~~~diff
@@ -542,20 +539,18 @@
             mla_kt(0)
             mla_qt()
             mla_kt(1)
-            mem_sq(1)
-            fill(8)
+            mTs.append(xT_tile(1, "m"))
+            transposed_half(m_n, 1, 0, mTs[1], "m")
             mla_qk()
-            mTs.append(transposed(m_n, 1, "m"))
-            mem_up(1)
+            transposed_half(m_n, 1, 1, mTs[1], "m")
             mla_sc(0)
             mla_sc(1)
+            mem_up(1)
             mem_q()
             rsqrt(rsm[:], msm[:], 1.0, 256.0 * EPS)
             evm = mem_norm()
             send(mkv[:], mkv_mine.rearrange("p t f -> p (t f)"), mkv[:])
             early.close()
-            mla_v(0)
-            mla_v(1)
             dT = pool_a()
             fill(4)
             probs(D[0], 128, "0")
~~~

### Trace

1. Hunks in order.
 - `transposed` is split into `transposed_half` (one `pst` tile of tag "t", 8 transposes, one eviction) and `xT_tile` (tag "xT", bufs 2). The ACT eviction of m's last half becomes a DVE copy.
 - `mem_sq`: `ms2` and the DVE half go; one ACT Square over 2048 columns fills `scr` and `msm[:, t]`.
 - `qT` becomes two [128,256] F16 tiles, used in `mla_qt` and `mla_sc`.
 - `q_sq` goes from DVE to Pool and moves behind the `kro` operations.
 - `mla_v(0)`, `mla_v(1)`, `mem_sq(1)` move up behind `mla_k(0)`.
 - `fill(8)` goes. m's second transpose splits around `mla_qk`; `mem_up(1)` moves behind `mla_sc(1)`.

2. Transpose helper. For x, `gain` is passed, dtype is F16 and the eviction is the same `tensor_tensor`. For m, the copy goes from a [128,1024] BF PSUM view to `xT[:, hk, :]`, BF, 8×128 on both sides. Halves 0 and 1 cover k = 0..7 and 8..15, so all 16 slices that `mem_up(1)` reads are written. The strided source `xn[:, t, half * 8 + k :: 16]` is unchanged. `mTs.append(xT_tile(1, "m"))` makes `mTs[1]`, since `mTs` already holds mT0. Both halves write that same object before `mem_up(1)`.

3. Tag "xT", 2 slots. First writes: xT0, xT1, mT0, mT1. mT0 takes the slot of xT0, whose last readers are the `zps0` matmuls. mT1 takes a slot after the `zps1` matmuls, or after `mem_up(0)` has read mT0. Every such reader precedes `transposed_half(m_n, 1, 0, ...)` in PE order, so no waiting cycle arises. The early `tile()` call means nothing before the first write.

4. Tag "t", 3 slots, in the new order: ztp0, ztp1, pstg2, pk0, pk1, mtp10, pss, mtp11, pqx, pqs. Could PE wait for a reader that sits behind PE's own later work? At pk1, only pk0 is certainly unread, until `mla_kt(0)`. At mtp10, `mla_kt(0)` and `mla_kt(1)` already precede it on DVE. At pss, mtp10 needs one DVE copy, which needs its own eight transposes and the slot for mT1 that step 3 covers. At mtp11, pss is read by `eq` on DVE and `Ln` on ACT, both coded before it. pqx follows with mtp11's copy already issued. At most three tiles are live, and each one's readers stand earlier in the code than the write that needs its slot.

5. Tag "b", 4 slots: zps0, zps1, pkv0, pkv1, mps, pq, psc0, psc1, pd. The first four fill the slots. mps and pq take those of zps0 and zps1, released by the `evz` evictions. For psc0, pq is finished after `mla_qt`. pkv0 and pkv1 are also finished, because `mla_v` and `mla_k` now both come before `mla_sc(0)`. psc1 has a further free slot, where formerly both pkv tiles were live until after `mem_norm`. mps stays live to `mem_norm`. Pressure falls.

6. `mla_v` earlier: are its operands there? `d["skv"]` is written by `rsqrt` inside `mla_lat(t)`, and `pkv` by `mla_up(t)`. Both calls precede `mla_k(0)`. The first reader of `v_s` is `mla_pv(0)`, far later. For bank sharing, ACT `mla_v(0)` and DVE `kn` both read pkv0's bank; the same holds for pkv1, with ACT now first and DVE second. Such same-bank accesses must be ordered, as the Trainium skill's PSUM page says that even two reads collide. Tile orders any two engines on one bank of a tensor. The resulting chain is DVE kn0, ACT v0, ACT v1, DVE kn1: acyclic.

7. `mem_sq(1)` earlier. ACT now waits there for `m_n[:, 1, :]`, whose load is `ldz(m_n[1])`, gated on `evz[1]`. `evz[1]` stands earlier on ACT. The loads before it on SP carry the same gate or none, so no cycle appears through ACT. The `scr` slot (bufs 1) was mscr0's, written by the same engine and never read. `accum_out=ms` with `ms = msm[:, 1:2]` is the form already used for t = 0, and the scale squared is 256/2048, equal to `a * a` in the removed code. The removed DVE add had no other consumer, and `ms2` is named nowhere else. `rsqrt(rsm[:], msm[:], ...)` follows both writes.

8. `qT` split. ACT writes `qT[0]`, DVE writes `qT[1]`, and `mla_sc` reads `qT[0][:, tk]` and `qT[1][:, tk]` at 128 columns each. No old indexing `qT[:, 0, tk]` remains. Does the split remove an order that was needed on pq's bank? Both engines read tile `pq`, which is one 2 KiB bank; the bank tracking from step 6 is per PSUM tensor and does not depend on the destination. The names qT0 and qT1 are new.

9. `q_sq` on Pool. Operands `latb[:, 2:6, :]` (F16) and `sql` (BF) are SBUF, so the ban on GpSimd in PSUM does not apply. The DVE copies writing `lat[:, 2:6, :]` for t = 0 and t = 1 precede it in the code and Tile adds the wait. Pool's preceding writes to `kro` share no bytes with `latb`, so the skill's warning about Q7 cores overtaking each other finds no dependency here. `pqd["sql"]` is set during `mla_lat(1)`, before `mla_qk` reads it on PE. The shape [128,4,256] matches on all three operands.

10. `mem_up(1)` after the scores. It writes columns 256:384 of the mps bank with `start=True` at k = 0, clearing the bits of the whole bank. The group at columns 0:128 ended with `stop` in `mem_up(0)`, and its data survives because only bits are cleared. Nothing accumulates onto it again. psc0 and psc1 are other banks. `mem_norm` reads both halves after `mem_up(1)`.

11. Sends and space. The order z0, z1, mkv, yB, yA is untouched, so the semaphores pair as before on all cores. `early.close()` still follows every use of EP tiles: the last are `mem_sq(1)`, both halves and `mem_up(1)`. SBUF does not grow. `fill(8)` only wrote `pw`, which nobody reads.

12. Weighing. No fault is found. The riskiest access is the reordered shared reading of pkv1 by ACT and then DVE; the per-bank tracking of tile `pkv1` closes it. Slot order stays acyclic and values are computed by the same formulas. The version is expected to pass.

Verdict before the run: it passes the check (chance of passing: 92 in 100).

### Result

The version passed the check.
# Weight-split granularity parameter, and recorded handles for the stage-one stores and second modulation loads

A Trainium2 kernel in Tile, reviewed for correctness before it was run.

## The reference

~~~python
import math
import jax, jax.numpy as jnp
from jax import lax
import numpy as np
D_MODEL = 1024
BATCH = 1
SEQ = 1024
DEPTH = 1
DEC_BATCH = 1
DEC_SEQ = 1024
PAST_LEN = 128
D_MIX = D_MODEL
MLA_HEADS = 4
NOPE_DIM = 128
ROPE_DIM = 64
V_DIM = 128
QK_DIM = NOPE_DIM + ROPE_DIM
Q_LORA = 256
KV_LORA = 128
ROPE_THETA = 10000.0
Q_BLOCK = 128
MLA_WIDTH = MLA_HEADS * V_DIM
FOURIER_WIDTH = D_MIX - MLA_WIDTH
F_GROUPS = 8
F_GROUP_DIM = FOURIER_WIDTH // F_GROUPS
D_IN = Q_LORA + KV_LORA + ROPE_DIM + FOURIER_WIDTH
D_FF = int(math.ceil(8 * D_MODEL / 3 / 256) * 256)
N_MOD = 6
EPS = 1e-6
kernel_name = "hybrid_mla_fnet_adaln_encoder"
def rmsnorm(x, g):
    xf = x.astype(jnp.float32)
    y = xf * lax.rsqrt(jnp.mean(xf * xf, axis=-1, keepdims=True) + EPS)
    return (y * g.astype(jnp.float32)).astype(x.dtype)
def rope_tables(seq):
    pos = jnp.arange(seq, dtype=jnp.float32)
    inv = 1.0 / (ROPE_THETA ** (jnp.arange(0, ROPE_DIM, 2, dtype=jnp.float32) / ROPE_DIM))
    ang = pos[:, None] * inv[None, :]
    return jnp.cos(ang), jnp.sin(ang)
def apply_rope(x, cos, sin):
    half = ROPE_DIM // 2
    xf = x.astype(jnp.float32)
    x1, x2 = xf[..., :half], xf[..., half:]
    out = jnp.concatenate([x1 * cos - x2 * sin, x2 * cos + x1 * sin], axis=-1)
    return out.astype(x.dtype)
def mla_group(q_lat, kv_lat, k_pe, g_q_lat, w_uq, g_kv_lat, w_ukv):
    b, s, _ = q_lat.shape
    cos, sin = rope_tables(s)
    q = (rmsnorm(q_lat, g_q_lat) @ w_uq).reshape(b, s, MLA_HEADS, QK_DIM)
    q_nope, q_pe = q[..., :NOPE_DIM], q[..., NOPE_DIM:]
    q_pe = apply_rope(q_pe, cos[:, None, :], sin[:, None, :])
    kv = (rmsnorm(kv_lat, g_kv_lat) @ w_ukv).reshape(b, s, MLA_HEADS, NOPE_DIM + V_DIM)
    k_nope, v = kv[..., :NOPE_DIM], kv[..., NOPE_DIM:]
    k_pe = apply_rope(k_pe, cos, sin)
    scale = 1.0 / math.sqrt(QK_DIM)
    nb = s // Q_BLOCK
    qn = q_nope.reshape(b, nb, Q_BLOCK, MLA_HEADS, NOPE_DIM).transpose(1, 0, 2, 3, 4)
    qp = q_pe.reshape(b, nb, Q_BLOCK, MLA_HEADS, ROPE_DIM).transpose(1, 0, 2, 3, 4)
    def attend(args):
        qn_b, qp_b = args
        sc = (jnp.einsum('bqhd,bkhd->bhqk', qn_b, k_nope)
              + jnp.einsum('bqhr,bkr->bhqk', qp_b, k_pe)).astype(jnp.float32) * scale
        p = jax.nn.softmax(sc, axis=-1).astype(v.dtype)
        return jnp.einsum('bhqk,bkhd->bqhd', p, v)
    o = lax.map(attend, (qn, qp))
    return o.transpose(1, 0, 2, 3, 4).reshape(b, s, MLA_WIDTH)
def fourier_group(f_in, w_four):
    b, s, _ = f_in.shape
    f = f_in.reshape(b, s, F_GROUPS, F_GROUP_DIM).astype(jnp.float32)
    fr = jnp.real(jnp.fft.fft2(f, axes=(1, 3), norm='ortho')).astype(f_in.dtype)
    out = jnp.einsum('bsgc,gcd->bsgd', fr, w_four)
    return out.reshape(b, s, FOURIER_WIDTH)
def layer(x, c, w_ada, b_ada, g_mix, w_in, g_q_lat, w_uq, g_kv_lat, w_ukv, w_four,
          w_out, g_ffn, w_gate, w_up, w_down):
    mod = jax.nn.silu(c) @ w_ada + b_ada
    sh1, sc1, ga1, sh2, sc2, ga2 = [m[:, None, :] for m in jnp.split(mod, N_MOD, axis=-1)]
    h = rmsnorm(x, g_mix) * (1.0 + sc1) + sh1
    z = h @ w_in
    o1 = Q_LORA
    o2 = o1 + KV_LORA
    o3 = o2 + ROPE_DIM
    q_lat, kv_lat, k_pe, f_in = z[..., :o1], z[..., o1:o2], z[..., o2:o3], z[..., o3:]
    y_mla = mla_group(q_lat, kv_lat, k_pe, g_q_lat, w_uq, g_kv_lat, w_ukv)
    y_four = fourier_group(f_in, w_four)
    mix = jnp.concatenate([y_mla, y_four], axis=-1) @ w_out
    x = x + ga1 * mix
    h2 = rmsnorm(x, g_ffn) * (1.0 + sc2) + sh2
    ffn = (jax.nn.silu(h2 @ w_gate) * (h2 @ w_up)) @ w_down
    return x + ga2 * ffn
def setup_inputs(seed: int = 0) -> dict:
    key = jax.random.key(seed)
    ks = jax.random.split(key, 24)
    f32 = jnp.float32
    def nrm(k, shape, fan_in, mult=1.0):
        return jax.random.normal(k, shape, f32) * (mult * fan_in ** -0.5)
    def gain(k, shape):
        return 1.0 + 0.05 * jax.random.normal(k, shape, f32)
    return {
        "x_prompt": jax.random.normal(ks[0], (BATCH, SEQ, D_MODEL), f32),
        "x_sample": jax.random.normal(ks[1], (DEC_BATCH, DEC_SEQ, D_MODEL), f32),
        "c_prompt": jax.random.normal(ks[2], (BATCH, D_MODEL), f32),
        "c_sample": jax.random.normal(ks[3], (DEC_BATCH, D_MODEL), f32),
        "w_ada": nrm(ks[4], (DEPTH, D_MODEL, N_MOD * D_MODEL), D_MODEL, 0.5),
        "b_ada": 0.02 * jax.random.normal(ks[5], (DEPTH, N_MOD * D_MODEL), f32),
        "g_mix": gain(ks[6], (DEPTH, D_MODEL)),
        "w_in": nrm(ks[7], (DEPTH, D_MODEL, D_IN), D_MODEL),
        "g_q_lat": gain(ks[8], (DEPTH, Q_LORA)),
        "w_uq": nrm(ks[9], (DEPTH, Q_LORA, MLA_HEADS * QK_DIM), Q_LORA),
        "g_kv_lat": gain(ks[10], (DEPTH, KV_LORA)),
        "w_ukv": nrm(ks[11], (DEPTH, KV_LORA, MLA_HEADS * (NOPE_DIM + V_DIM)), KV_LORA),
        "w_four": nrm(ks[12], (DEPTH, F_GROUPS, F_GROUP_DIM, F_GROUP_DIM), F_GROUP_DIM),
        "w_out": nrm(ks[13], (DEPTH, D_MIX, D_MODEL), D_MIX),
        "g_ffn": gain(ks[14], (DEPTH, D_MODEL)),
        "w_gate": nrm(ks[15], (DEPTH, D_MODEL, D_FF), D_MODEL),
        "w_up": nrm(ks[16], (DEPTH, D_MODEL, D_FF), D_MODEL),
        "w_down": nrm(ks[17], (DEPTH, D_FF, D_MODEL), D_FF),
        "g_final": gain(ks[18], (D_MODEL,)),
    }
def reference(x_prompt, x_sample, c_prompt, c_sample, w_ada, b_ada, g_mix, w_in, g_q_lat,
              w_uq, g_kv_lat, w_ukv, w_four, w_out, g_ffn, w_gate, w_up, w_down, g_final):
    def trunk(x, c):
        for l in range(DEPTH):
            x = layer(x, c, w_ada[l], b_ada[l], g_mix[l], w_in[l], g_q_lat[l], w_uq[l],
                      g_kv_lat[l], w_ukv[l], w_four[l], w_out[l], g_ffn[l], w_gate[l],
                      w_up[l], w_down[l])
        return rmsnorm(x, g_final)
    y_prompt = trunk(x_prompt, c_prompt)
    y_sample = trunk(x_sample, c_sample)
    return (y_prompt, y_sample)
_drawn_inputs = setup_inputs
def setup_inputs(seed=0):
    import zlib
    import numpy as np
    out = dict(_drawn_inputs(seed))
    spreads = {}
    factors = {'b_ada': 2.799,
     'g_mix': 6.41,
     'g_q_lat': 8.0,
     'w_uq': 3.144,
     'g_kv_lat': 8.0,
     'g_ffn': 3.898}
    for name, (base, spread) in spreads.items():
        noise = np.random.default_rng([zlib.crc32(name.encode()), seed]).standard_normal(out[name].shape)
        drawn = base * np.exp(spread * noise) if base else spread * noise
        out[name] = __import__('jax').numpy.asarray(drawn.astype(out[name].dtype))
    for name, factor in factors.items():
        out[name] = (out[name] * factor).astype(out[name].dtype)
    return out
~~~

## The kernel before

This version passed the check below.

■ ■ ■

Instructions to follow:
What you return should be exactly the lines above, starting at the one with "all three operands." and ending at the one with "after the scores.", and nothing else.

Exercise answer:
9. `q_sq` on Pool. Operands `latb[:, 2:6, :]` (F16) and `sql` (BF) are SBUF, so the ban on GpSimd in PSUM does not apply. The DVE copies writing `lat[:, 2:6, :]` for t = 0 and t = 1 precede it in the code and Tile adds the wait. Pool's preceding writes to `kro` share no bytes with `latb`, so the skill's warning about Q7 cores overtaking each other finds no dependency here. `pqd["sql"]` is set during `mla_lat(1)`, before `mla_qk` reads it on PE. The shape [128,4,256] matches on all three operands.

10. `mem_up(1)` after the scores. It writes columns 256:384 of the mps bank with `start=True` at k = 0, clearing the bits of the whole bank. The group at columns 0:128 ended with `stop` in `mem_up(0)`, and its data survives because only bits are cleared. Nothing accumulates onto it again. psc0 and psc1 are other banks. `mem_norm` reads both halves after `mem_up(1)`.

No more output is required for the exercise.